• DATASET:
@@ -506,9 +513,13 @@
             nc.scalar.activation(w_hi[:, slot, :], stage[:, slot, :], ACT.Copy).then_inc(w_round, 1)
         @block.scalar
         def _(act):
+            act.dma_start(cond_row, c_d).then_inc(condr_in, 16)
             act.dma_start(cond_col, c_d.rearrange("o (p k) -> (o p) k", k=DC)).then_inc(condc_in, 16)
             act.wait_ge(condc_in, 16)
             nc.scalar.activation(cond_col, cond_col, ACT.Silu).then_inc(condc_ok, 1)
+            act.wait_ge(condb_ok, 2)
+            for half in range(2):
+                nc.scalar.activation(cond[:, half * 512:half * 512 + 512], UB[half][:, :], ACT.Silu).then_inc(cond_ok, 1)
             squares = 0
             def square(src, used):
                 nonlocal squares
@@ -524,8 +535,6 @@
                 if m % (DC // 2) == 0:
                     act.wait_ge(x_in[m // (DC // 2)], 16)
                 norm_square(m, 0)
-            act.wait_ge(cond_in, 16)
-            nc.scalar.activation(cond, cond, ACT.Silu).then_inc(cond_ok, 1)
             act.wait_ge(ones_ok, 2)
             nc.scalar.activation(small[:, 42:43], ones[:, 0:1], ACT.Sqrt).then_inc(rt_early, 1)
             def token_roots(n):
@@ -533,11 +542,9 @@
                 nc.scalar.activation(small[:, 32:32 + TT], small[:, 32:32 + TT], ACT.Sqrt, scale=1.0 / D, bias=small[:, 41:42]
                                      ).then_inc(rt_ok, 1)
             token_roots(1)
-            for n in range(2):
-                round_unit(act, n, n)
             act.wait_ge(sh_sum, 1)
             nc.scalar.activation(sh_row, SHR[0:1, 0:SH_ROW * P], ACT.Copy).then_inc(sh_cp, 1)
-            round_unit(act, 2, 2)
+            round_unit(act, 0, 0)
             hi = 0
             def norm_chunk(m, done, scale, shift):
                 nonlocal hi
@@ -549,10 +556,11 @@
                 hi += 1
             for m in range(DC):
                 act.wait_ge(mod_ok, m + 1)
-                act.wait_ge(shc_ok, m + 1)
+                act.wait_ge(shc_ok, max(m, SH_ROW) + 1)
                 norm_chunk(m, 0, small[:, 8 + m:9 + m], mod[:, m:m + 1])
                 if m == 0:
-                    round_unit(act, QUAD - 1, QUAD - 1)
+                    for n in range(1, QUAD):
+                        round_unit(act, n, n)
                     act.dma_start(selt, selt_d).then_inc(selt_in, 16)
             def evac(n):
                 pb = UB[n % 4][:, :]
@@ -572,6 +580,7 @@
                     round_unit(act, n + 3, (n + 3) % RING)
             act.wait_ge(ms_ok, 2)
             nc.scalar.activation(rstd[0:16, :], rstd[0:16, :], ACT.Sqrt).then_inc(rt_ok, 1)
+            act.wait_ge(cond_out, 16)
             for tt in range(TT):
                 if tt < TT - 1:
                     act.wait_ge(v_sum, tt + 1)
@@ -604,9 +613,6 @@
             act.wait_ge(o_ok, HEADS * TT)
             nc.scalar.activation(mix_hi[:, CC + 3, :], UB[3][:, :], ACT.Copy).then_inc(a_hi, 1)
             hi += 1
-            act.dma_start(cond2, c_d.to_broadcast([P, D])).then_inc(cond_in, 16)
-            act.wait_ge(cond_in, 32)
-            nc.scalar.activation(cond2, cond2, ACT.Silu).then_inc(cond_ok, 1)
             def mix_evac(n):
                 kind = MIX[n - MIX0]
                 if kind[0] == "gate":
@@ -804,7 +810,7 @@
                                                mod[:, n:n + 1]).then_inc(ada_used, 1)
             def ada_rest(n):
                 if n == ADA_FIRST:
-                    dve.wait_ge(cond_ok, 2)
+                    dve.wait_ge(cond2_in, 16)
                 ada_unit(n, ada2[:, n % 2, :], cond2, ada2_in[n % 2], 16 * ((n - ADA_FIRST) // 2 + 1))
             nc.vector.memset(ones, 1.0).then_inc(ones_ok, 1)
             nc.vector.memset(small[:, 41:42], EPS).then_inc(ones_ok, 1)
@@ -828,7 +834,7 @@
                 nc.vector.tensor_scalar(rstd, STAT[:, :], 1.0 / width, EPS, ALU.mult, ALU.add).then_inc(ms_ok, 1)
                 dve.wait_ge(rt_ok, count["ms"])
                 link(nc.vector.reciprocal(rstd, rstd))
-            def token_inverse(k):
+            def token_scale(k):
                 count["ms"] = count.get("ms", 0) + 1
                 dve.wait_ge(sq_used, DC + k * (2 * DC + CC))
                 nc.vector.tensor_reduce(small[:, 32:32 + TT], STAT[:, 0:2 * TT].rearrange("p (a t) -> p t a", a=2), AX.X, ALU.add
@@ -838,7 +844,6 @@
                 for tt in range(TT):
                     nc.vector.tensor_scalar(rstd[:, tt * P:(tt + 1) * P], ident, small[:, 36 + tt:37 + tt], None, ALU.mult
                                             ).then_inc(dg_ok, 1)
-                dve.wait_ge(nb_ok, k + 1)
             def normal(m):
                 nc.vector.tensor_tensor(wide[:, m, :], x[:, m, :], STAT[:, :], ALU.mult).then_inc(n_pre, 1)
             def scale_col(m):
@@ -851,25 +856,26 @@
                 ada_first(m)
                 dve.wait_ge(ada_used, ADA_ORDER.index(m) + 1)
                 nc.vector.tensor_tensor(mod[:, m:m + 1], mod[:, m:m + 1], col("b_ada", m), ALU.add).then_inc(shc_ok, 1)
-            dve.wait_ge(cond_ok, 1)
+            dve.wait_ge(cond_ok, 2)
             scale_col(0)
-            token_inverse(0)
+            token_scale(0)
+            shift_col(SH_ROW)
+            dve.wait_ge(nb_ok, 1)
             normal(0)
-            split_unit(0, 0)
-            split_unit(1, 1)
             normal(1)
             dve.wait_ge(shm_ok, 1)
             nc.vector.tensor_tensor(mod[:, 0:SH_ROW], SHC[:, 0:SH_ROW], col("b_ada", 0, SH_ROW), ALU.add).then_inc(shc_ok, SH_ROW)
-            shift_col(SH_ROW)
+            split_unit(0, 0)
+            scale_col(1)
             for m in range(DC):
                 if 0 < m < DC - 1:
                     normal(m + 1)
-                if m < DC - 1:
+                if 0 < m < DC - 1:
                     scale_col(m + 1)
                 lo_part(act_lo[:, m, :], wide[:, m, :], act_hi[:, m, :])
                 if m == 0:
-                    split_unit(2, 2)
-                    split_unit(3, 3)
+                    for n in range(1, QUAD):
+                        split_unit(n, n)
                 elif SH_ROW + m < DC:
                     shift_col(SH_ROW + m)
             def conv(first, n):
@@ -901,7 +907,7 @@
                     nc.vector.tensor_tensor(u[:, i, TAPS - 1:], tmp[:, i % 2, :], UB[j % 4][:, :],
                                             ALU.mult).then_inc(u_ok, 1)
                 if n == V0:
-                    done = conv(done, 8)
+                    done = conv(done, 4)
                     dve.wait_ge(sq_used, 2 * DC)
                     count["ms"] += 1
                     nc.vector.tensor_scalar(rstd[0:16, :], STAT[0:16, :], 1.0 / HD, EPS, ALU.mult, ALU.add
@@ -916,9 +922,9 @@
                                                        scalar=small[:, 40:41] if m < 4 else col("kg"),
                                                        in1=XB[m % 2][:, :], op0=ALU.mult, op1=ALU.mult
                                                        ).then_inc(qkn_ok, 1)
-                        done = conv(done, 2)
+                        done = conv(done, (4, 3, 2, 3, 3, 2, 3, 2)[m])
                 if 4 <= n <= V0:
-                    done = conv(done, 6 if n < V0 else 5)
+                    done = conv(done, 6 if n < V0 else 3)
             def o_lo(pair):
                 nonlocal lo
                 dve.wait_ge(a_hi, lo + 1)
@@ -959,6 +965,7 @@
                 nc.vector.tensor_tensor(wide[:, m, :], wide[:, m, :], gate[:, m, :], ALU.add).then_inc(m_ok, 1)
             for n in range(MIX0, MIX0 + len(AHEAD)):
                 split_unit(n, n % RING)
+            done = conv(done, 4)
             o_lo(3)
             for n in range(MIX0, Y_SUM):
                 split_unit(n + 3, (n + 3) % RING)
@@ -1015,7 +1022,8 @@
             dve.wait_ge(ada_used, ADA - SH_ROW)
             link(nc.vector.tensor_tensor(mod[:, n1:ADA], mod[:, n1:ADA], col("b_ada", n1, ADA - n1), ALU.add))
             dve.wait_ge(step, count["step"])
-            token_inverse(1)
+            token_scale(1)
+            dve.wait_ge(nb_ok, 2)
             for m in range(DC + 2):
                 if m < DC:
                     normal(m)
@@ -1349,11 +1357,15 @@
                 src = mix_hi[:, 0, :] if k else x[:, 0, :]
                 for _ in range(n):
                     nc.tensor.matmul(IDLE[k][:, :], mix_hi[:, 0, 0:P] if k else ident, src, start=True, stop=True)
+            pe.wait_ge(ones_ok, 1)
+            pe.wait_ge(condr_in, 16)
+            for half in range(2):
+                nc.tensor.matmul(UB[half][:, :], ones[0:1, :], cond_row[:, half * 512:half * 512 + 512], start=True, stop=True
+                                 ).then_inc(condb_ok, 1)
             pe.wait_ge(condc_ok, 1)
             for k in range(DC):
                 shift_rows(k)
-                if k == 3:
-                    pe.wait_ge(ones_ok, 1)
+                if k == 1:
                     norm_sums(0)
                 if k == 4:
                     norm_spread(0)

• EXERCISE DESCRIPTION: Show the lines above with "count".

• FINISHED TASK:
                 dve.wait_ge(rt_ok, count["ms"])
                 count["ms"] = count.get("ms", 0) + 1
                     count["ms"] += 1
             dve.wait_ge(step, count["step"])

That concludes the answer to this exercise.